→ **Records supplied**
—————

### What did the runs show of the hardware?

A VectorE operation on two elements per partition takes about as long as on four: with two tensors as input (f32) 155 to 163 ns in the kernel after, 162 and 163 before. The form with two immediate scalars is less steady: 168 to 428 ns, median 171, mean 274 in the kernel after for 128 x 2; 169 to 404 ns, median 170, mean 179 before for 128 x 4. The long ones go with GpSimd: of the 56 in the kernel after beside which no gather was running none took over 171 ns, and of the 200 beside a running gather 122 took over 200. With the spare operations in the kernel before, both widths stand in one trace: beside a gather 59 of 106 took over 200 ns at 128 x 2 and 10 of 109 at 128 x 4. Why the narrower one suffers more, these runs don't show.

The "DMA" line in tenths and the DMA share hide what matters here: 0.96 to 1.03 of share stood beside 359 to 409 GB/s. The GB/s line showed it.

—————

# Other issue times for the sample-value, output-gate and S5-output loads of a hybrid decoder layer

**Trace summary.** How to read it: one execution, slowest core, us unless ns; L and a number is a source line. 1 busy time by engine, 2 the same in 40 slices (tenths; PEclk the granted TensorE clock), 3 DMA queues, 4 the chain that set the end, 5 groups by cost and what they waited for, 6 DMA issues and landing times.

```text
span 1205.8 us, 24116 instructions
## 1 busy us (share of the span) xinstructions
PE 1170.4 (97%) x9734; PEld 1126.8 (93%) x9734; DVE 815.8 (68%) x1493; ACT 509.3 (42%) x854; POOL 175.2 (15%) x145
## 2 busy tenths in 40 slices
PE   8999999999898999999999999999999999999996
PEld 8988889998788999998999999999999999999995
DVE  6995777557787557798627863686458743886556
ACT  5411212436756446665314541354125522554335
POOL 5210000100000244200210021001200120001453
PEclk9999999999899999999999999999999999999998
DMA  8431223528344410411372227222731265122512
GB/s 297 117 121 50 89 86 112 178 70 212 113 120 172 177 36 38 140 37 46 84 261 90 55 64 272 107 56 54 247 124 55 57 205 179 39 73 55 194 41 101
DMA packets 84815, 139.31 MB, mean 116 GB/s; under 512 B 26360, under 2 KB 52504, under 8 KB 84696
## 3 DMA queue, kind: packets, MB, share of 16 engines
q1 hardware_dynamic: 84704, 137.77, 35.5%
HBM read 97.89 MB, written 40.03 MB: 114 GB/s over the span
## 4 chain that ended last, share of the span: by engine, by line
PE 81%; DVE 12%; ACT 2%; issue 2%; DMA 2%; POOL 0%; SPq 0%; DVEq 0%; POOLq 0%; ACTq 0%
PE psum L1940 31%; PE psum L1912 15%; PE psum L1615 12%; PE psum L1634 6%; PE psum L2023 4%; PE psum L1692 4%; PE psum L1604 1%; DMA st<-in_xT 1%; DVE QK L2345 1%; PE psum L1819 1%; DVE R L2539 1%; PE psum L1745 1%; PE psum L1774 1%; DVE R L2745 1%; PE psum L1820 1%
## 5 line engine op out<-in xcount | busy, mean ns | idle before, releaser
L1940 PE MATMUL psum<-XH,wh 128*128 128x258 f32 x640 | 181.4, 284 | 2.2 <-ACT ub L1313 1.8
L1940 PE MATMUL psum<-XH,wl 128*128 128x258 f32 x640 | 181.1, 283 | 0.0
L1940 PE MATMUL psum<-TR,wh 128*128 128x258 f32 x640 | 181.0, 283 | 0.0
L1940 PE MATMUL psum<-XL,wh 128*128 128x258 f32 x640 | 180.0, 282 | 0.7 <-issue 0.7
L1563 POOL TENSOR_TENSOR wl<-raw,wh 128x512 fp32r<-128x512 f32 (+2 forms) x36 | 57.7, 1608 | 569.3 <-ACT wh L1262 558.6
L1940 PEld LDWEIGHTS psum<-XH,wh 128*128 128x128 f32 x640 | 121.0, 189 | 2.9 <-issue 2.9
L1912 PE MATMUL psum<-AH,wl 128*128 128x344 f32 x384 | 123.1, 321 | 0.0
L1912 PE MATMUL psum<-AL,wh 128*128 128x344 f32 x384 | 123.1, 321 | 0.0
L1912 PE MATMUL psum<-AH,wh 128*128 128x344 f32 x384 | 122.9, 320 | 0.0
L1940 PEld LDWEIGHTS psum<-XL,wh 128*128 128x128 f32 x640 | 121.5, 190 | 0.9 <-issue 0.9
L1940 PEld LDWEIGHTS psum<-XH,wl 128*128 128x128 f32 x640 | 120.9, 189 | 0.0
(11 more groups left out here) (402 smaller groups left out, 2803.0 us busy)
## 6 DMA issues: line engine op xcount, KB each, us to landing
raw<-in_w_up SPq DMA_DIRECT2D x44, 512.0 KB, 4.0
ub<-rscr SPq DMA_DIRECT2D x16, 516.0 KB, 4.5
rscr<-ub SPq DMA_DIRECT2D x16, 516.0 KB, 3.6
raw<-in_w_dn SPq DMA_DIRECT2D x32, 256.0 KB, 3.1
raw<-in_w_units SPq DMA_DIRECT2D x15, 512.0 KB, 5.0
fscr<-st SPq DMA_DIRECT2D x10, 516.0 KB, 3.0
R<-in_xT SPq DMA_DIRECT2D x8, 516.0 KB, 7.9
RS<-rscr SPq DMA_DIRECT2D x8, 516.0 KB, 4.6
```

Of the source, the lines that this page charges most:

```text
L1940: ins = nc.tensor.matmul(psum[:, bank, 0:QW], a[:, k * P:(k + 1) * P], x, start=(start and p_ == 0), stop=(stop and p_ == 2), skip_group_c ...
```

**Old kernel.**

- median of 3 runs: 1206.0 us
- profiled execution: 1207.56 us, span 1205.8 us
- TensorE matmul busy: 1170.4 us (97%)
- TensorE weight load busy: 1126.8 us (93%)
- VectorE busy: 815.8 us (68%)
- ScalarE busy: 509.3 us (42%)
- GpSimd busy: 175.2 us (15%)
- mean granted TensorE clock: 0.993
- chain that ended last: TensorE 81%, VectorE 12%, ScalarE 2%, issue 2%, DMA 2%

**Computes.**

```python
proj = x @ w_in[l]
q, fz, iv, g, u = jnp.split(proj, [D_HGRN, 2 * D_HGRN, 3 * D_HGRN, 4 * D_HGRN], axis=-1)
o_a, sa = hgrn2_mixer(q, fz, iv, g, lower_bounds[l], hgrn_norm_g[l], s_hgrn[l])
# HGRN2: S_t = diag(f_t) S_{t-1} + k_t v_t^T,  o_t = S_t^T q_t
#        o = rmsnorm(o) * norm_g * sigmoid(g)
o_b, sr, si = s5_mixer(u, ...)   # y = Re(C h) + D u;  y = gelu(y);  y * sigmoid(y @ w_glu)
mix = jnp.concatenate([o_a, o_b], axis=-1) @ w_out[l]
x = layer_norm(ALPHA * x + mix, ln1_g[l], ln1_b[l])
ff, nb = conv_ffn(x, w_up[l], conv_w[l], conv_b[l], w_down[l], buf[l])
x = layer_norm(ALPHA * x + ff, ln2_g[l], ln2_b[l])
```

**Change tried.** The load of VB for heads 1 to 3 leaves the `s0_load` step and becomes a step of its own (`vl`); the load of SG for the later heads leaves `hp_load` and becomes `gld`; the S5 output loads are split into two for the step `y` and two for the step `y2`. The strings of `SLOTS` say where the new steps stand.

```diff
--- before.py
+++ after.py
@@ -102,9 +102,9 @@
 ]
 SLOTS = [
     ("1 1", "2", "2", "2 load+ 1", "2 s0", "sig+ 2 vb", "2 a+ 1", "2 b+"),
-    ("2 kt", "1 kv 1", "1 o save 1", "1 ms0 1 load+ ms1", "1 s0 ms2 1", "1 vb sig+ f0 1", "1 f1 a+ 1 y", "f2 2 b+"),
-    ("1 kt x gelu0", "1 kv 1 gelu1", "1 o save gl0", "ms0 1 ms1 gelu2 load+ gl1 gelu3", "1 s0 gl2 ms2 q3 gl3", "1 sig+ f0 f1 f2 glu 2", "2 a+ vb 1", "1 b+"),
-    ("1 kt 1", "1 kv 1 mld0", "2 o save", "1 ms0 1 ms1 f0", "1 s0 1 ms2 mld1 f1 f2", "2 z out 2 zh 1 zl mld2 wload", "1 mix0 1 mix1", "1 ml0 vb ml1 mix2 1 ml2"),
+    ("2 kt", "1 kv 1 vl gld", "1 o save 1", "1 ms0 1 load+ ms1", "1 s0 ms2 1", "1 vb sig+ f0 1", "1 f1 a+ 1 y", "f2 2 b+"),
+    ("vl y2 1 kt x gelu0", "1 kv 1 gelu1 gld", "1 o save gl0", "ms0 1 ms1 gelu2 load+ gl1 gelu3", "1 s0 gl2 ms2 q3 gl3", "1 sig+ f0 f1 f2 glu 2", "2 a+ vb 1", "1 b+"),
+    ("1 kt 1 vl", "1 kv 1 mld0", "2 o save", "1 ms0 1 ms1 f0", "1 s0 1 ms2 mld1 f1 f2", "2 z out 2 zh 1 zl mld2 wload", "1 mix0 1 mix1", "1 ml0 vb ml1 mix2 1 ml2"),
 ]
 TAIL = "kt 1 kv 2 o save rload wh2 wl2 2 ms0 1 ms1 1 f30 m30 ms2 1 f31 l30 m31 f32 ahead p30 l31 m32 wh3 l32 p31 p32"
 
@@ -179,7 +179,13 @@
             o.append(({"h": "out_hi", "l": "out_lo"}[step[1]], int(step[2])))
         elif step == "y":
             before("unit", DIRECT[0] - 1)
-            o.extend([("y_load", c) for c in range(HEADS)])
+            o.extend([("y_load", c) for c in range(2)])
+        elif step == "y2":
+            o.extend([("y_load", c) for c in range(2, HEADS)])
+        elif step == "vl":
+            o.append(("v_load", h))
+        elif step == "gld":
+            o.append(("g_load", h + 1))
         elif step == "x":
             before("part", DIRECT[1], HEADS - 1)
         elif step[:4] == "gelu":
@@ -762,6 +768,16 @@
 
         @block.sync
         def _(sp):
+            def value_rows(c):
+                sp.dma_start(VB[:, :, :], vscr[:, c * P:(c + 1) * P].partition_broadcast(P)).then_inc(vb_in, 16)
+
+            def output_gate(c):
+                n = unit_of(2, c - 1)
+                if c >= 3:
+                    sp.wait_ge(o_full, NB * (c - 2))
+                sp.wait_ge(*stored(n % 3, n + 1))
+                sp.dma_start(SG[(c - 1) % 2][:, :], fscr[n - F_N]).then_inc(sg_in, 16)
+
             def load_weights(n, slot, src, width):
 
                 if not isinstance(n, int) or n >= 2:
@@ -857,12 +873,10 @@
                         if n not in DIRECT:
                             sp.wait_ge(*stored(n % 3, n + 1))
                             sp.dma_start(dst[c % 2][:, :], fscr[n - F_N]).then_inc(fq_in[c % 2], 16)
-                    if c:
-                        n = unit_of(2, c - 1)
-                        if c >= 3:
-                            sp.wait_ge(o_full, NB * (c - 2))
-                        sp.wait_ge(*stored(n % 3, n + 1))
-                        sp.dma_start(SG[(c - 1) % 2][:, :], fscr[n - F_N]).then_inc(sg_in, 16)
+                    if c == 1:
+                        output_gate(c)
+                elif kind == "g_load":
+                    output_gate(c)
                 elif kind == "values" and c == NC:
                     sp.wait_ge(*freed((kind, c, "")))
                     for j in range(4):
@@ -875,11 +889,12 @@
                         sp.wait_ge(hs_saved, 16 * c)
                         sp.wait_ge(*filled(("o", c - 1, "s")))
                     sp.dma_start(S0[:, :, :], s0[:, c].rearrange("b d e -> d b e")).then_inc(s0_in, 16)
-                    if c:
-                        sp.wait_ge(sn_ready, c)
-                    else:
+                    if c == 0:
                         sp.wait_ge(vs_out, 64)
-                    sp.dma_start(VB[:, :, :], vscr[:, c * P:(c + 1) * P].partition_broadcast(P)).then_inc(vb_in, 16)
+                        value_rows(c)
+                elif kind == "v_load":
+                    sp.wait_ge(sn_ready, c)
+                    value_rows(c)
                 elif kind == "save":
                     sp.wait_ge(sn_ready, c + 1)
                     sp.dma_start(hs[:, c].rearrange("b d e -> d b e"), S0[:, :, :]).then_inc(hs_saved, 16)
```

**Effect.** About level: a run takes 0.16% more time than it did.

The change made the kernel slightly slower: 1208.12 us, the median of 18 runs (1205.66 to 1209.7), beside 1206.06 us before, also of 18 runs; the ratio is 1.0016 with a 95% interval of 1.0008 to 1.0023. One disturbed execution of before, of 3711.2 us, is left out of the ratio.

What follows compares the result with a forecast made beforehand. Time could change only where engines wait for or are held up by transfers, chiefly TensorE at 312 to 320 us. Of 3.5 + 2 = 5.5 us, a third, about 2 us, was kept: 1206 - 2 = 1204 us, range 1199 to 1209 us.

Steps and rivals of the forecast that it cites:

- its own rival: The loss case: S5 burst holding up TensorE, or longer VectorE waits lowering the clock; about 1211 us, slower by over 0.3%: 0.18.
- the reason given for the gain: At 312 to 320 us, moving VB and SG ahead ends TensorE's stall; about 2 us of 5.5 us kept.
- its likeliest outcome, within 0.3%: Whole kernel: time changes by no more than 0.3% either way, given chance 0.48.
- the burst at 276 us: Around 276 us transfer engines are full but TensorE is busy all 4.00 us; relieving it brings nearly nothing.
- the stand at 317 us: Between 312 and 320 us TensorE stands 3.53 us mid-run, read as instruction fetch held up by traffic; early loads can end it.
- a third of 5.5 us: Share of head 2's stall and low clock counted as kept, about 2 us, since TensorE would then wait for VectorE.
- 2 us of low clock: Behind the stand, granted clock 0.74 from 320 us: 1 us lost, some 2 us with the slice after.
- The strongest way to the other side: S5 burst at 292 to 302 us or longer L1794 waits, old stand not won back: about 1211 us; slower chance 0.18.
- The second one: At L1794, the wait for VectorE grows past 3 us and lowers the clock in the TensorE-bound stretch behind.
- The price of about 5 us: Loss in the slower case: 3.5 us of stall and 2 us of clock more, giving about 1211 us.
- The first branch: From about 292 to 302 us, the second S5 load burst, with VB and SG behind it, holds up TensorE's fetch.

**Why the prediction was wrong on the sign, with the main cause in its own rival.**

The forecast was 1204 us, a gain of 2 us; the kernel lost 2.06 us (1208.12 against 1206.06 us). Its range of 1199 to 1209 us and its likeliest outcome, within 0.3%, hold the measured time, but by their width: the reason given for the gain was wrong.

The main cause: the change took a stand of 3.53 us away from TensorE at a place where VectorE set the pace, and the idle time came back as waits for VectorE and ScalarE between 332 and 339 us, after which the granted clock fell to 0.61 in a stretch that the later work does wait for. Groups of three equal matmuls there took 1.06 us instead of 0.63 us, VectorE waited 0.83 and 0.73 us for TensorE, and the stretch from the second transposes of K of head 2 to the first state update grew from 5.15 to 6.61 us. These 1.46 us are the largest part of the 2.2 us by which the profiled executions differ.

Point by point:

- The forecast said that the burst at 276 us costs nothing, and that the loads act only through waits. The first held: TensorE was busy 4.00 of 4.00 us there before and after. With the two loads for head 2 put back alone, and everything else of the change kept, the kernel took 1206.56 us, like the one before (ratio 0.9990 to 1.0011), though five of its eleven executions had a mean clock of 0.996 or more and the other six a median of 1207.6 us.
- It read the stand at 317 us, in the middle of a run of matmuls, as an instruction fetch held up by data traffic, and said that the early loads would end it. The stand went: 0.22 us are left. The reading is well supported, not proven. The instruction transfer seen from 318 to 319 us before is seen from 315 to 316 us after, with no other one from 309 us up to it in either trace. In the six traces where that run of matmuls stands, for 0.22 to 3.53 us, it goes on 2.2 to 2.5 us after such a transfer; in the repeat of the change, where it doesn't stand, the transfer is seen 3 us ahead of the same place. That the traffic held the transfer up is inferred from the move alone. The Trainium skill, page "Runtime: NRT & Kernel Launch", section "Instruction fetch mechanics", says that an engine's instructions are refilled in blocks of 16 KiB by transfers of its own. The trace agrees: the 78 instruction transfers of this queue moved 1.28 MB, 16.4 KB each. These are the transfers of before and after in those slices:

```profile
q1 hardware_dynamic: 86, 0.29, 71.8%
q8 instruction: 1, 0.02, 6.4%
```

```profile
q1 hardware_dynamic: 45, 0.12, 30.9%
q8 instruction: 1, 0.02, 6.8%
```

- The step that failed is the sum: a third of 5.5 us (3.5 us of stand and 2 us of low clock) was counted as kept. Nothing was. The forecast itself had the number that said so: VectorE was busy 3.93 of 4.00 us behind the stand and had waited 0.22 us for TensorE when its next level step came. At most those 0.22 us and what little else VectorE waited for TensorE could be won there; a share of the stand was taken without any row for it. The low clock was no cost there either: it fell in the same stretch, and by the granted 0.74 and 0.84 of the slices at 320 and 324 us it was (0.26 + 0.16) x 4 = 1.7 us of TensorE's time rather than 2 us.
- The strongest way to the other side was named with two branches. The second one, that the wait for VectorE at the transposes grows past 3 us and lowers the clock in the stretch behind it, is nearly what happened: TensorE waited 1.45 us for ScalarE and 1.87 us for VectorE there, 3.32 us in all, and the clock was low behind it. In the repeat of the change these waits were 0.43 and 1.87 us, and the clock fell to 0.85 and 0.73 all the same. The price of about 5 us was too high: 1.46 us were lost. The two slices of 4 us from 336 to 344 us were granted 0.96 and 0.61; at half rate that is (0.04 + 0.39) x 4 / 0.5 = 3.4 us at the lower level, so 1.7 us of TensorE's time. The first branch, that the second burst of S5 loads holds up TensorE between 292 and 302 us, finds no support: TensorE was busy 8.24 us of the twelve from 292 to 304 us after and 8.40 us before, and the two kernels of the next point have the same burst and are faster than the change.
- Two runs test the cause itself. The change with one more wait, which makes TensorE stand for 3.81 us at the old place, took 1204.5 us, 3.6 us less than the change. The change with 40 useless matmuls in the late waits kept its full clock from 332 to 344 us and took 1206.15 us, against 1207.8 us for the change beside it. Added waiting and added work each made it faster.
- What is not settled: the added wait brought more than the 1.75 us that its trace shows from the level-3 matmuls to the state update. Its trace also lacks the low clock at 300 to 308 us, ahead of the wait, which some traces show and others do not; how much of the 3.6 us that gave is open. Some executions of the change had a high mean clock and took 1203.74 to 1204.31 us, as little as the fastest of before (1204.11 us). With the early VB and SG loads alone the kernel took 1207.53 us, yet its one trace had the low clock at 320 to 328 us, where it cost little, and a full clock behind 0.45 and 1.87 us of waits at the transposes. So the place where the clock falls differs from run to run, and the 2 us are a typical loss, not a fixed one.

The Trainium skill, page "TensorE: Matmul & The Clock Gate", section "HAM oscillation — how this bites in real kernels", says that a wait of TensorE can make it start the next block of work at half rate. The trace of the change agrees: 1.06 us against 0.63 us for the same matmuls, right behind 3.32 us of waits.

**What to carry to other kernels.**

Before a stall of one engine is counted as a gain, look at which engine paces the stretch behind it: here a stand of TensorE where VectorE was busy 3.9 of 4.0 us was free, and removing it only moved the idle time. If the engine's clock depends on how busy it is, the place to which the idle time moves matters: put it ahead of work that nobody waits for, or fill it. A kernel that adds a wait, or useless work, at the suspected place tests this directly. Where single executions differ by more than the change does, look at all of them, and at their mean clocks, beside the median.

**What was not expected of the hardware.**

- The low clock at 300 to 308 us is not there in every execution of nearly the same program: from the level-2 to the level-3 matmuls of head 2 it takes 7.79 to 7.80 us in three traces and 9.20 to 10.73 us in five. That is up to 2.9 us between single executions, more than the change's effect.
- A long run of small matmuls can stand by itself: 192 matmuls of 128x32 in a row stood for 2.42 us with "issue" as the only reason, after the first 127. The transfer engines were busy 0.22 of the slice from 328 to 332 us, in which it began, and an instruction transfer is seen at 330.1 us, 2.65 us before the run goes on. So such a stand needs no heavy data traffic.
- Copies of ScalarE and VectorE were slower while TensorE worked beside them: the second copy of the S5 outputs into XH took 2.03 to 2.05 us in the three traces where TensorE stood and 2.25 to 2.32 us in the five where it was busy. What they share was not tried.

—————

→ **Goal of the exercise**
Copy out precisely the lines from the line with "- the reason" to the line with "- the stand" in the material above, including those two lines and omitting all the rest.

→ **Answer section**
- the reason given for the gain: At 312 to 320 us, moving VB and SG ahead ends TensorE's stall; about 2 us of 5.5 us kept.
- its likeliest outcome, within 0.3%: Whole kernel: time changes by no more than 0.3% either way, given chance 0.48.
- the burst at 276 us: Around 276 us transfer engines are full but TensorE is busy all 4.00 us; relieving it brings nearly nothing.
- the stand at 317 us: Between 312 and 320 us TensorE stands 3.53 us mid-run, read as instruction fetch held up by traffic; early loads can end it.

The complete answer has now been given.